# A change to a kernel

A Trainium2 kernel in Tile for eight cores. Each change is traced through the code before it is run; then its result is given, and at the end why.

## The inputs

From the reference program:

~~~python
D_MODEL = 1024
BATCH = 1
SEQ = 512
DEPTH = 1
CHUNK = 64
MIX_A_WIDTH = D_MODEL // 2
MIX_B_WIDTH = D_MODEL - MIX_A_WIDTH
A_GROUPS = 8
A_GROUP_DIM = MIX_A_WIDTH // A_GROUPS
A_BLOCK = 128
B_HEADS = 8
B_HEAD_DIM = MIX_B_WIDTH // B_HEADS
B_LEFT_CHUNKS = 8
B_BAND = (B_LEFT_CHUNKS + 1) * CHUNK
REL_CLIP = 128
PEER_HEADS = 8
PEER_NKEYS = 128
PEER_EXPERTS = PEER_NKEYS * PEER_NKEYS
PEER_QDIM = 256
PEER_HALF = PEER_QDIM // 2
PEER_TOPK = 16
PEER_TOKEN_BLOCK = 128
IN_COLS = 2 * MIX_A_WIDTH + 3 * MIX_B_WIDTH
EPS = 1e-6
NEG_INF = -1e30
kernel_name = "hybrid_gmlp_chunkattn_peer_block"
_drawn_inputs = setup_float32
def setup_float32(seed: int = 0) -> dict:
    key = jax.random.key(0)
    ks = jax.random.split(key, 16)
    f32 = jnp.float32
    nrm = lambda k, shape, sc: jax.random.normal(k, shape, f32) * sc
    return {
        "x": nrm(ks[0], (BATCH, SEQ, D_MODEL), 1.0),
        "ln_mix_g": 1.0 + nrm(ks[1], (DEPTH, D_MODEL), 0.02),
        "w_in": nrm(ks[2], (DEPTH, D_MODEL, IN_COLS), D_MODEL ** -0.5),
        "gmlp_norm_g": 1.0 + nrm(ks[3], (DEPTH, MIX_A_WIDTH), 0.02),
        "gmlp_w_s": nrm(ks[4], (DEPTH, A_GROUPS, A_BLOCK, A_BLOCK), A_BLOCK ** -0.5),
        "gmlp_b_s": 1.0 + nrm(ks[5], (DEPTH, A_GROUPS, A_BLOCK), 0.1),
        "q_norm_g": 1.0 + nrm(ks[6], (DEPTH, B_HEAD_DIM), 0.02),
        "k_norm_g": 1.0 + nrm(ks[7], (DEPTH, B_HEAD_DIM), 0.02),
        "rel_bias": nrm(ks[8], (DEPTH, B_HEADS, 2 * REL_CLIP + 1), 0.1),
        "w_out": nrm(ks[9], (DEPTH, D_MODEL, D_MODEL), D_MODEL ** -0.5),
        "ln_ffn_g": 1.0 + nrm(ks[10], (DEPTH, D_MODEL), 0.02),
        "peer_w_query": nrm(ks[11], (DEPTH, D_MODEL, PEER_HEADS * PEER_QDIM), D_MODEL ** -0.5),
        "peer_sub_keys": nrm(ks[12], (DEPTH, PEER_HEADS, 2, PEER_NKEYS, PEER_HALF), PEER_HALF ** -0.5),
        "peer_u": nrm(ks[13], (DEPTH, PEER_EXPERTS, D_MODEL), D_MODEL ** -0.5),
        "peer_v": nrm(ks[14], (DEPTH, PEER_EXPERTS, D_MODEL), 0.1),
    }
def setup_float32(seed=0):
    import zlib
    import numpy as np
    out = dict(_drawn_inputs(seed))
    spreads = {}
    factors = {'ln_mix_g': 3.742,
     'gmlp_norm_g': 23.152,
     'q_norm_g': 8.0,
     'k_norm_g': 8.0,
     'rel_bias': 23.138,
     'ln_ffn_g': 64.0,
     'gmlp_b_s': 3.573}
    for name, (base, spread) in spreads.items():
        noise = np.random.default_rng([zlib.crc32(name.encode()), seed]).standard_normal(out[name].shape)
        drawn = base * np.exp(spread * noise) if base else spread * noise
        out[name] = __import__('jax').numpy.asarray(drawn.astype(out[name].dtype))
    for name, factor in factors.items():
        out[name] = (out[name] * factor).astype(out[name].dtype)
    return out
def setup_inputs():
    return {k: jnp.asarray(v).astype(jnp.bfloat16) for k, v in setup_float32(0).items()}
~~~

----------------------------------------

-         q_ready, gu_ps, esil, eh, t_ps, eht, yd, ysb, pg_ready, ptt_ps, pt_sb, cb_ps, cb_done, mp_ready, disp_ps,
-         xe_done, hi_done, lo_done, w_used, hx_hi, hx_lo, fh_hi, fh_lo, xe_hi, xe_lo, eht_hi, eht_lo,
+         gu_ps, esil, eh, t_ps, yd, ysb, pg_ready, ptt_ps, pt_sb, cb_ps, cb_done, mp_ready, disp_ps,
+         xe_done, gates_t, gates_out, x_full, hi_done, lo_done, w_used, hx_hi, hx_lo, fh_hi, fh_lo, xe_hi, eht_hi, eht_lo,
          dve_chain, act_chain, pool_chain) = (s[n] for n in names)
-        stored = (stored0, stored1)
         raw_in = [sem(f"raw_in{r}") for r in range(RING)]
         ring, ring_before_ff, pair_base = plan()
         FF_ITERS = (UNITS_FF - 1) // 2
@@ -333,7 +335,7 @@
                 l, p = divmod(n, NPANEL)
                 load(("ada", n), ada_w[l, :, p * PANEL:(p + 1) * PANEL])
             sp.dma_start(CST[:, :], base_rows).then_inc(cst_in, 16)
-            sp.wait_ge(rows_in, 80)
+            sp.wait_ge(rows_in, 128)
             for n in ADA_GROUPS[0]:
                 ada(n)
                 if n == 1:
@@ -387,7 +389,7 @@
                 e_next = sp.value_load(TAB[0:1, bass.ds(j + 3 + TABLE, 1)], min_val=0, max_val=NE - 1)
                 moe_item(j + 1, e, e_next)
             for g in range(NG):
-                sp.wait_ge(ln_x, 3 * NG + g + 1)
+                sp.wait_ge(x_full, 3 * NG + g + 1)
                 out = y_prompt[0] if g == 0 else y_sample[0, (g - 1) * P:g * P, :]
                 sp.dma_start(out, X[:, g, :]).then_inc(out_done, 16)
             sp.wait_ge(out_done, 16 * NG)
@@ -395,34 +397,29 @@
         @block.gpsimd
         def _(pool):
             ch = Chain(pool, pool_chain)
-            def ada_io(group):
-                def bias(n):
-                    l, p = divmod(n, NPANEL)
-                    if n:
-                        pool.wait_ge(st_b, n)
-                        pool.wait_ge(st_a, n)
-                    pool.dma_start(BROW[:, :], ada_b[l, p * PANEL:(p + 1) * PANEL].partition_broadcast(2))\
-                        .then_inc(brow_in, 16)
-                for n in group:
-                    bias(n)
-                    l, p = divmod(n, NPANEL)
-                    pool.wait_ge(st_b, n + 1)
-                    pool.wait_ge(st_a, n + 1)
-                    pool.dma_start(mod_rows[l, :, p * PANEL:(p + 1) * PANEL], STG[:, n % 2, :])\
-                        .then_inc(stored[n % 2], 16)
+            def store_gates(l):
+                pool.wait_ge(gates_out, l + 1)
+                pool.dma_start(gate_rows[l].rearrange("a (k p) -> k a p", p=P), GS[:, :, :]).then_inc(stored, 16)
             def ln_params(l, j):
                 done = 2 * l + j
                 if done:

----------------------------------------

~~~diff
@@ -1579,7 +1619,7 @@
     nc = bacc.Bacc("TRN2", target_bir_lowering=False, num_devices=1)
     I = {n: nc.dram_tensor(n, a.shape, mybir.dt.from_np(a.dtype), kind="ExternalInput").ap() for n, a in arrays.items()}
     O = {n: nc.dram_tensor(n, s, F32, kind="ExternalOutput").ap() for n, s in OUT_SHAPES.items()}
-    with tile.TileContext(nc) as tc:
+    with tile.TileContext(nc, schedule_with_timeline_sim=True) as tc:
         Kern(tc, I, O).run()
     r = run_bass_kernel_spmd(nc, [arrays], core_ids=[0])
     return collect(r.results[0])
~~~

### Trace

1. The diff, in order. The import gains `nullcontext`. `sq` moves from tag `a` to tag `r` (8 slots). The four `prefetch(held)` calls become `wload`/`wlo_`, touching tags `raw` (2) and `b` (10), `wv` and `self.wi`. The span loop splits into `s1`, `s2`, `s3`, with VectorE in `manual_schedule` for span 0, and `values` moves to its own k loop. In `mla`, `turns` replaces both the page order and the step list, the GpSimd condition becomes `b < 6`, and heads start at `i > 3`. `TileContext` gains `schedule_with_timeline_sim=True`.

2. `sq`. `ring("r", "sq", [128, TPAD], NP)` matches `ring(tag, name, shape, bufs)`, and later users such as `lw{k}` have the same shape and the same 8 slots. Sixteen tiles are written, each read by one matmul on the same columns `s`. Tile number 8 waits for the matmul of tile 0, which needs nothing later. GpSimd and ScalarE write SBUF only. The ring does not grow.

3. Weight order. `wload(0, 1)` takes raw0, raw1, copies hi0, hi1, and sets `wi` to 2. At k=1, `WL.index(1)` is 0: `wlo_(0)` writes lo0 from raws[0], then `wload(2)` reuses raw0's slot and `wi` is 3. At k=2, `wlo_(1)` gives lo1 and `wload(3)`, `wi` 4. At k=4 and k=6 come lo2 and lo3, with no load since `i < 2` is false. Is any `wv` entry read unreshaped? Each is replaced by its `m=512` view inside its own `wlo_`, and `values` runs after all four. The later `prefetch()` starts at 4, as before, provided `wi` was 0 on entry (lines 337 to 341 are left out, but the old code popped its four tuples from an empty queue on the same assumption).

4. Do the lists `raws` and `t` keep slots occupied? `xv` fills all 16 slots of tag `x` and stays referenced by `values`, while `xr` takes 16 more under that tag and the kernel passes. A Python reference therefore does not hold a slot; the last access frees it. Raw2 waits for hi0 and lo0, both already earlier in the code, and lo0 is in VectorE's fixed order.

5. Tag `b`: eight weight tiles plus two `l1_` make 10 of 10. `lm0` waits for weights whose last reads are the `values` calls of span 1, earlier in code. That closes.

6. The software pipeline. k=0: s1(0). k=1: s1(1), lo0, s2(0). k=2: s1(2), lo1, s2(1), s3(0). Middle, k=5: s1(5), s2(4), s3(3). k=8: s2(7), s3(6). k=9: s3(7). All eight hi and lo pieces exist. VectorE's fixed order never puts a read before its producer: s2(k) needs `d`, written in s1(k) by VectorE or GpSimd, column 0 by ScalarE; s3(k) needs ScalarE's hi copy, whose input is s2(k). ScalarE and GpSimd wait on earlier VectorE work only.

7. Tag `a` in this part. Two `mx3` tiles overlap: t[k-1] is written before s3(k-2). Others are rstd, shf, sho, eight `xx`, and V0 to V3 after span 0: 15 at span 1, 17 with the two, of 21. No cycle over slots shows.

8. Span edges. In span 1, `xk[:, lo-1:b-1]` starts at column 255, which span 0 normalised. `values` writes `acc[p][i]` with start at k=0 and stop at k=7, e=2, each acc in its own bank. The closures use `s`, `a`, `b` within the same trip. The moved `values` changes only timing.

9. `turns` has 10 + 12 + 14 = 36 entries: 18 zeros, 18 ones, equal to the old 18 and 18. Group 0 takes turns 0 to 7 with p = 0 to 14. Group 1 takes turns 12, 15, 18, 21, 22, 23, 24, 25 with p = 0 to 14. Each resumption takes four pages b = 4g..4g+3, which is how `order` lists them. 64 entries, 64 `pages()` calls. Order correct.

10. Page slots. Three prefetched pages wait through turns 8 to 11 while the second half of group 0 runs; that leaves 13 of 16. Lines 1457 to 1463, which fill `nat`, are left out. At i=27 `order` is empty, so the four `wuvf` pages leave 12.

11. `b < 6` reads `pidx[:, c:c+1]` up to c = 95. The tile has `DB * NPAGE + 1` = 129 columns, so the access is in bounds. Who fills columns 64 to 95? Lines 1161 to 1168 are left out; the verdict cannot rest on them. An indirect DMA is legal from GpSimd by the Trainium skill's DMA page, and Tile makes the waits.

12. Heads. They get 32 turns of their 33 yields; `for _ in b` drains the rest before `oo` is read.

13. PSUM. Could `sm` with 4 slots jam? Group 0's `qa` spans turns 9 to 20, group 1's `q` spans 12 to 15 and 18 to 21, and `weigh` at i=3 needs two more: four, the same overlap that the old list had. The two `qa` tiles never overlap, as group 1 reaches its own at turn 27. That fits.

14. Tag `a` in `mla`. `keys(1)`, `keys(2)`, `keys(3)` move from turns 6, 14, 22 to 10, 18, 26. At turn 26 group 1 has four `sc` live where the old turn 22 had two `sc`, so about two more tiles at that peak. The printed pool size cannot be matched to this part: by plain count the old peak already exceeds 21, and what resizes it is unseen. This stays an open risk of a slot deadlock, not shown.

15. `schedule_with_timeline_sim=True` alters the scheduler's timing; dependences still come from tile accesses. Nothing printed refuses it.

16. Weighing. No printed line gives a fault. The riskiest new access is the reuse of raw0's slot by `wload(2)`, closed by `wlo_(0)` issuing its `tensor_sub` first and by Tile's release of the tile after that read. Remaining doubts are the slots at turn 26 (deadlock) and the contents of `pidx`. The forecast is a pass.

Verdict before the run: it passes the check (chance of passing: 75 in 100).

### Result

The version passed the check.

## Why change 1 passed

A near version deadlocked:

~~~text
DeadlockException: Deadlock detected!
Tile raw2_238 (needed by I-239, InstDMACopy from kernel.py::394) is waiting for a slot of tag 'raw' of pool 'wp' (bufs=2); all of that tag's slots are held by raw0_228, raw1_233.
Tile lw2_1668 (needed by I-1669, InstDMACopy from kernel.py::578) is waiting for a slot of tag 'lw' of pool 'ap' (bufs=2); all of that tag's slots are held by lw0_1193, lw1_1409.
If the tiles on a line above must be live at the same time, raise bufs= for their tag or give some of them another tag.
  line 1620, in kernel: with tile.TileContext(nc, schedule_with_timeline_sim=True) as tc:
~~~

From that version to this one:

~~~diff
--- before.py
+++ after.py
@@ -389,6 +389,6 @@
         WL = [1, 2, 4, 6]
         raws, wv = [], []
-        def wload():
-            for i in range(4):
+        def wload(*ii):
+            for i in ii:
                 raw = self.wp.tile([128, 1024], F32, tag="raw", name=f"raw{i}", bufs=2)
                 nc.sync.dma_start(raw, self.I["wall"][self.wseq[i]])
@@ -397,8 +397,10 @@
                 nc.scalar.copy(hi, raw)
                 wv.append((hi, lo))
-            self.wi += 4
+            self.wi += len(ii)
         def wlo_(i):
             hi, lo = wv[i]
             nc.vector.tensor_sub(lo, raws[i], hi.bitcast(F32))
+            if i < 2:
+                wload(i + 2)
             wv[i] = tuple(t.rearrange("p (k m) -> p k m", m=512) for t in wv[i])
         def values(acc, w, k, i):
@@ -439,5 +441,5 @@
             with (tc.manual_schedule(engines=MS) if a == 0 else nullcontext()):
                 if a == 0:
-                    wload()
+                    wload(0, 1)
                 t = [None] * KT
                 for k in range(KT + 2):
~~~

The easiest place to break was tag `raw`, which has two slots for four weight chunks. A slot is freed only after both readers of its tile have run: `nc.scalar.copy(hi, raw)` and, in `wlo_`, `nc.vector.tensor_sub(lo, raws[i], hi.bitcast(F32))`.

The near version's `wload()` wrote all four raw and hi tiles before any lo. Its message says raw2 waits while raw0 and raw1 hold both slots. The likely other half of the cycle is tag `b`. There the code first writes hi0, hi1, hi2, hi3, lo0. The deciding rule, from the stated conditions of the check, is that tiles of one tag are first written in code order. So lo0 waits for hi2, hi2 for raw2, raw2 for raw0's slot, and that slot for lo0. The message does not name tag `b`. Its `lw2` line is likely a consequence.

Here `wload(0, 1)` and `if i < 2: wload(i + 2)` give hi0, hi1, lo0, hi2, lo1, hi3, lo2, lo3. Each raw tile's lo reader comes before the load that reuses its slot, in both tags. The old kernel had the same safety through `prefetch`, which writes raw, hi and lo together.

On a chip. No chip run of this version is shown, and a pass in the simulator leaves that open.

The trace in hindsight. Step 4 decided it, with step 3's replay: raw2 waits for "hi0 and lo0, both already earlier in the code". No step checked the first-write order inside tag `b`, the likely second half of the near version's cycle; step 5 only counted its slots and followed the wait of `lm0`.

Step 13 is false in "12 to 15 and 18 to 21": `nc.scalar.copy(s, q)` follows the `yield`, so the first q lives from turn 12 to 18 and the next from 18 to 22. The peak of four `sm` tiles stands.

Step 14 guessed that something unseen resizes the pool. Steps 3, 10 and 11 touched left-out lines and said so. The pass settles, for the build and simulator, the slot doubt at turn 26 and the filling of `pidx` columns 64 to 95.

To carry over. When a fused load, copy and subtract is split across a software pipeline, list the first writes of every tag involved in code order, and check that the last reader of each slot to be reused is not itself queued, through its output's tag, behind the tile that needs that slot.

----------------------------------------

THE PROBLEM: Scan the entries above for the word "timing" and collect each line holding it.

ANSWER TO THIS PROBLEM:
8. Span edges. In span 1, `xk[:, lo-1:b-1]` starts at column 255, which span 0 normalised. `values` writes `acc[p][i]` with start at k=0 and stop at k=7, e=2, each acc in its own bank. The closures use `s`, `a`, `b` within the same trip. The moved `values` changes only timing.
15. `schedule_with_timeline_sim=True` alters the scheduler's timing; dependences still come from tile accesses. Nothing printed refuses it.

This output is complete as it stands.